_Problem requirements_. Each line below should be written out again without any change.

_The records_.
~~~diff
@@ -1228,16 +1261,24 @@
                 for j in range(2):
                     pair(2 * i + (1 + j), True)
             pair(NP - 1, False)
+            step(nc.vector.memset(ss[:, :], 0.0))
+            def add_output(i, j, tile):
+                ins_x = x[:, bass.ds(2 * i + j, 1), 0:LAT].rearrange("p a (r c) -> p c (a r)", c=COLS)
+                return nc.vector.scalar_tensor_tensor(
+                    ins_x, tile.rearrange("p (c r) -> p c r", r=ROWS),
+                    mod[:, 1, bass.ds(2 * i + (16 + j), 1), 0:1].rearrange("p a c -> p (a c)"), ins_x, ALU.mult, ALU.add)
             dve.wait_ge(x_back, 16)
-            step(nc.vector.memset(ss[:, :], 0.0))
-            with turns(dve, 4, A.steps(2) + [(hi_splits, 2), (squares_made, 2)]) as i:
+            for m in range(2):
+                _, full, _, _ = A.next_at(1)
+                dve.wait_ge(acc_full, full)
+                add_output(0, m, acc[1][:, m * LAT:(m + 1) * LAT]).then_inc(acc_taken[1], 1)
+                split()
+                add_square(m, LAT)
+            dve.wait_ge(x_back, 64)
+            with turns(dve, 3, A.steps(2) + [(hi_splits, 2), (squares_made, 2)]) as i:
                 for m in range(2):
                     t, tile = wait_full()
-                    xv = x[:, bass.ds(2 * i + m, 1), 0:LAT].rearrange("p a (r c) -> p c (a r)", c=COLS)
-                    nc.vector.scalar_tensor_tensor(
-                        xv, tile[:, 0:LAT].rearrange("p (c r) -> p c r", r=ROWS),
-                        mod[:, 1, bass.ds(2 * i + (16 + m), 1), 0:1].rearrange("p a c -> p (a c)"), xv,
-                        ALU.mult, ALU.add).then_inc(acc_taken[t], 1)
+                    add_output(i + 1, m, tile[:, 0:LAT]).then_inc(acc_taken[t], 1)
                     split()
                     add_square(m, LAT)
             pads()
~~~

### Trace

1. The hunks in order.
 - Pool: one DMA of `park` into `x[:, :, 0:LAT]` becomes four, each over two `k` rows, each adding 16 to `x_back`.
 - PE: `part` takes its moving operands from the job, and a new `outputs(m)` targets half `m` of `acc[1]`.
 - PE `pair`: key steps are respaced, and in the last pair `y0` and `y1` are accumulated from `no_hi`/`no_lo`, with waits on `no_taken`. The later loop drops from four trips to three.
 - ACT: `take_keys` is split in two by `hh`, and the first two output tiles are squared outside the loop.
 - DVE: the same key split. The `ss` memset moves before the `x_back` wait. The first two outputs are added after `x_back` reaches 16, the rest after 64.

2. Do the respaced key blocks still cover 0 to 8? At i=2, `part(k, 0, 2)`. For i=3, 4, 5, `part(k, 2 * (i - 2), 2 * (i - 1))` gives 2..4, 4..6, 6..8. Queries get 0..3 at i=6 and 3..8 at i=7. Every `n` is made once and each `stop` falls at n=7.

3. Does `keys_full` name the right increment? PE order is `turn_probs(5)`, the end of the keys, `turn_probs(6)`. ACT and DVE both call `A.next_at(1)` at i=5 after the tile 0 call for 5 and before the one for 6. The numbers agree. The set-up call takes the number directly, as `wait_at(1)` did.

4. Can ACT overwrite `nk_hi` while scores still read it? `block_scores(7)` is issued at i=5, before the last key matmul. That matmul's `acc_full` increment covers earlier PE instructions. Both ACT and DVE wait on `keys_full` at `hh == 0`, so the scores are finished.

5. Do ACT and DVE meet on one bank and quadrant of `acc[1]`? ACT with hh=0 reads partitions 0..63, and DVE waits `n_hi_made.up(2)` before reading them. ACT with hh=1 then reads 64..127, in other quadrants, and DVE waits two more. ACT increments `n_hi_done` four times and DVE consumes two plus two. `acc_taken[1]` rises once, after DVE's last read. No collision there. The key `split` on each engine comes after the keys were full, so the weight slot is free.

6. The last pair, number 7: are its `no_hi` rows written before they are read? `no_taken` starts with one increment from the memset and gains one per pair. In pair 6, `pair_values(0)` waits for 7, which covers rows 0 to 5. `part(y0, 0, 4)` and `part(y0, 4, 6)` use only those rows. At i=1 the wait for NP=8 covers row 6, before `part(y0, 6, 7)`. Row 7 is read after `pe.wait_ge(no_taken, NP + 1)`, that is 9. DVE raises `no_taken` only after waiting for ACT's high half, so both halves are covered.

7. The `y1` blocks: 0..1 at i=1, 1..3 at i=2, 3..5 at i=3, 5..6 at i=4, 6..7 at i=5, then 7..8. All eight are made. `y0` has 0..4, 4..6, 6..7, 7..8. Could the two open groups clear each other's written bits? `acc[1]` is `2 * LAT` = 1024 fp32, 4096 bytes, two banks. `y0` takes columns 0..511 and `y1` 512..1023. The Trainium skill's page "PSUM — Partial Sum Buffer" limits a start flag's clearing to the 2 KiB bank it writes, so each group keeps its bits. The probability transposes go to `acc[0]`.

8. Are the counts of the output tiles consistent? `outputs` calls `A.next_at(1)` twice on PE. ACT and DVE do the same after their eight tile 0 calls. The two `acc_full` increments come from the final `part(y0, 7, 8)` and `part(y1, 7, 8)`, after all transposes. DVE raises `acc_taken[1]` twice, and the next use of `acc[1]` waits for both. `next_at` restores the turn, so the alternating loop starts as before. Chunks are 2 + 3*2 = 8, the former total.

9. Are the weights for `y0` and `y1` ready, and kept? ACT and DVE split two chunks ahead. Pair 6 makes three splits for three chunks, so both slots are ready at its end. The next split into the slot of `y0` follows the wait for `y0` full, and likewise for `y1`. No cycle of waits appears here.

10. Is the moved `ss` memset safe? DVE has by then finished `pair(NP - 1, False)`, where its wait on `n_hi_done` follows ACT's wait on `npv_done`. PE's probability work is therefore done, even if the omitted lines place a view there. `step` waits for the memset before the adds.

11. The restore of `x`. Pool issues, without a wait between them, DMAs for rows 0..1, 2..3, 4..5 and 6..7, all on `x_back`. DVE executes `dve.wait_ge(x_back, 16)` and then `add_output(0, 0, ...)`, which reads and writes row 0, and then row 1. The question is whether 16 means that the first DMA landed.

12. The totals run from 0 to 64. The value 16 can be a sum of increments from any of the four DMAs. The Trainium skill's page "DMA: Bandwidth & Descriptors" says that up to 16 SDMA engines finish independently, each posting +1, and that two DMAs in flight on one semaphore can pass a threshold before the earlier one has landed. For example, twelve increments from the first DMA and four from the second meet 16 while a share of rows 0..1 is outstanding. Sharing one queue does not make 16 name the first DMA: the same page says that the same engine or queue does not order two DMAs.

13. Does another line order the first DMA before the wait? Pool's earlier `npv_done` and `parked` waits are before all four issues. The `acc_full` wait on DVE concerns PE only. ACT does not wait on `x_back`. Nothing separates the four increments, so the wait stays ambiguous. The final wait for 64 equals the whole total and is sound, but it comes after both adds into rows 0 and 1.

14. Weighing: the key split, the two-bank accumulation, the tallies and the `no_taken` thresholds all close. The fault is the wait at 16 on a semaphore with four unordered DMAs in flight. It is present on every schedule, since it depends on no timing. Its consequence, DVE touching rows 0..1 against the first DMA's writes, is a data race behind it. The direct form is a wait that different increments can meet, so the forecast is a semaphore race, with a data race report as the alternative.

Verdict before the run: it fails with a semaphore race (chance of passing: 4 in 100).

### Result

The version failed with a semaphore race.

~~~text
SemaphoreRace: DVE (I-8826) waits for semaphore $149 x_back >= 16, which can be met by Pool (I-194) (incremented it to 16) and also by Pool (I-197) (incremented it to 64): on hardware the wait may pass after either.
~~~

_The answer_.
~~~diff
@@ -1228,16 +1261,24 @@
                 for j in range(2):
                     pair(2 * i + (1 + j), True)
             pair(NP - 1, False)
+            step(nc.vector.memset(ss[:, :], 0.0))
+            def add_output(i, j, tile):
+                ins_x = x[:, bass.ds(2 * i + j, 1), 0:LAT].rearrange("p a (r c) -> p c (a r)", c=COLS)
+                return nc.vector.scalar_tensor_tensor(
+                    ins_x, tile.rearrange("p (c r) -> p c r", r=ROWS),
+                    mod[:, 1, bass.ds(2 * i + (16 + j), 1), 0:1].rearrange("p a c -> p (a c)"), ins_x, ALU.mult, ALU.add)
             dve.wait_ge(x_back, 16)
-            step(nc.vector.memset(ss[:, :], 0.0))
-            with turns(dve, 4, A.steps(2) + [(hi_splits, 2), (squares_made, 2)]) as i:
+            for m in range(2):
+                _, full, _, _ = A.next_at(1)
+                dve.wait_ge(acc_full, full)
+                add_output(0, m, acc[1][:, m * LAT:(m + 1) * LAT]).then_inc(acc_taken[1], 1)
+                split()
+                add_square(m, LAT)
+            dve.wait_ge(x_back, 64)
+            with turns(dve, 3, A.steps(2) + [(hi_splits, 2), (squares_made, 2)]) as i:
                 for m in range(2):
                     t, tile = wait_full()
-                    xv = x[:, bass.ds(2 * i + m, 1), 0:LAT].rearrange("p a (r c) -> p c (a r)", c=COLS)
-                    nc.vector.scalar_tensor_tensor(
-                        xv, tile[:, 0:LAT].rearrange("p (c r) -> p c r", r=ROWS),
-                        mod[:, 1, bass.ds(2 * i + (16 + m), 1), 0:1].rearrange("p a c -> p (a c)"), xv,
-                        ALU.mult, ALU.add).then_inc(acc_taken[t], 1)
+                    add_output(i + 1, m, tile[:, 0:LAT]).then_inc(acc_taken[t], 1)
                     split()
                     add_square(m, LAT)
             pads()
~~~

### Trace

1. The hunks in order.
 - Pool: one DMA of `park` into `x[:, :, 0:LAT]` becomes four, each over two `k` rows, each adding 16 to `x_back`.
 - PE: `part` takes its moving operands from the job, and a new `outputs(m)` targets half `m` of `acc[1]`.
 - PE `pair`: key steps are respaced, and in the last pair `y0` and `y1` are accumulated from `no_hi`/`no_lo`, with waits on `no_taken`. The later loop drops from four trips to three.
 - ACT: `take_keys` is split in two by `hh`, and the first two output tiles are squared outside the loop.
 - DVE: the same key split. The `ss` memset moves before the `x_back` wait. The first two outputs are added after `x_back` reaches 16, the rest after 64.

2. Do the respaced key blocks still cover 0 to 8? At i=2, `part(k, 0, 2)`. For i=3, 4, 5, `part(k, 2 * (i - 2), 2 * (i - 1))` gives 2..4, 4..6, 6..8. Queries get 0..3 at i=6 and 3..8 at i=7. Every `n` is made once and each `stop` falls at n=7.

3. Does `keys_full` name the right increment? PE order is `turn_probs(5)`, the end of the keys, `turn_probs(6)`. ACT and DVE both call `A.next_at(1)` at i=5 after the tile 0 call for 5 and before the one for 6. The numbers agree. The set-up call takes the number directly, as `wait_at(1)` did.

4. Can ACT overwrite `nk_hi` while scores still read it? `block_scores(7)` is issued at i=5, before the last key matmul. That matmul's `acc_full` increment covers earlier PE instructions. Both ACT and DVE wait on `keys_full` at `hh == 0`, so the scores are finished.

5. Do ACT and DVE meet on one bank and quadrant of `acc[1]`? ACT with hh=0 reads partitions 0..63, and DVE waits `n_hi_made.up(2)` before reading them. ACT with hh=1 then reads 64..127, in other quadrants, and DVE waits two more. ACT increments `n_hi_done` four times and DVE consumes two plus two. `acc_taken[1]` rises once, after DVE's last read. No collision there. The key `split` on each engine comes after the keys were full, so the weight slot is free.

6. The last pair, number 7: are its `no_hi` rows written before they are read? `no_taken` starts with one increment from the memset and gains one per pair. In pair 6, `pair_values(0)` waits for 7, which covers rows 0 to 5. `part(y0, 0, 4)` and `part(y0, 4, 6)` use only those rows. At i=1 the wait for NP=8 covers row 6, before `part(y0, 6, 7)`. Row 7 is read after `pe.wait_ge(no_taken, NP + 1)`, that is 9. DVE raises `no_taken` only after waiting for ACT's high half, so both halves are covered.

7. The `y1` blocks: 0..1 at i=1, 1..3 at i=2, 3..5 at i=3, 5..6 at i=4, 6..7 at i=5, then 7..8. All eight are made. `y0` has 0..4, 4..6, 6..7, 7..8. Could the two open groups clear each other's written bits? `acc[1]` is `2 * LAT` = 1024 fp32, 4096 bytes, two banks. `y0` takes columns 0..511 and `y1` 512..1023. The Trainium skill's page "PSUM — Partial Sum Buffer" limits a start flag's clearing to the 2 KiB bank it writes, so each group keeps its bits. The probability transposes go to `acc[0]`.

8. Are the counts of the output tiles consistent? `outputs` calls `A.next_at(1)` twice on PE. ACT and DVE do the same after their eight tile 0 calls. The two `acc_full` increments come from the final `part(y0, 7, 8)` and `part(y1, 7, 8)`, after all transposes. DVE raises `acc_taken[1]` twice, and the next use of `acc[1]` waits for both. `next_at` restores the turn, so the alternating loop starts as before. Chunks are 2 + 3*2 = 8, the former total.

9. Are the weights for `y0` and `y1` ready, and kept? ACT and DVE split two chunks ahead. Pair 6 makes three splits for three chunks, so both slots are ready at its end. The next split into the slot of `y0` follows the wait for `y0` full, and likewise for `y1`. No cycle of waits appears here.

10. Is the moved `ss` memset safe? DVE has by then finished `pair(NP - 1, False)`, where its wait on `n_hi_done` follows ACT's wait on `npv_done`. PE's probability work is therefore done, even if the omitted lines place a view there. `step` waits for the memset before the adds.

11. The restore of `x`. Pool issues, without a wait between them, DMAs for rows 0..1, 2..3, 4..5 and 6..7, all on `x_back`. DVE executes `dve.wait_ge(x_back, 16)` and then `add_output(0, 0, ...)`, which reads and writes row 0, and then row 1. The question is whether 16 means that the first DMA landed.

12. The totals run from 0 to 64. The value 16 can be a sum of increments from any of the four DMAs. The Trainium skill's page "DMA: Bandwidth & Descriptors" says that up to 16 SDMA engines finish independently, each posting +1, and that two DMAs in flight on one semaphore can pass a threshold before the earlier one has landed. For example, twelve increments from the first DMA and four from the second meet 16 while a share of rows 0..1 is outstanding. Sharing one queue does not make 16 name the first DMA: the same page says that the same engine or queue does not order two DMAs.

13. Does another line order the first DMA before the wait? Pool's earlier `npv_done` and `parked` waits are before all four issues. The `acc_full` wait on DVE concerns PE only. ACT does not wait on `x_back`. Nothing separates the four increments, so the wait stays ambiguous. The final wait for 64 equals the whole total and is sound, but it comes after both adds into rows 0 and 1.

14. Weighing: the key split, the two-bank accumulation, the tallies and the `no_taken` thresholds all close. The fault is the wait at 16 on a semaphore with four unordered DMAs in flight. It is present on every schedule, since it depends on no timing. Its consequence, DVE touching rows 0..1 against the first DMA's writes, is a data race behind it. The direct form is a wait that different increments can meet, so the forecast is a semaphore race, with a data race report as the alternative.

Verdict before the run: it fails with a semaphore race (chance of passing: 4 in 100).

### Result

The version failed with a semaphore race.

~~~text
SemaphoreRace: DVE (I-8826) waits for semaphore $149 x_back >= 16, which can be met by Pool (I-194) (incremented it to 16) and also by Pool (I-197) (incremented it to 64): on hardware the wait may pass after either.
~~~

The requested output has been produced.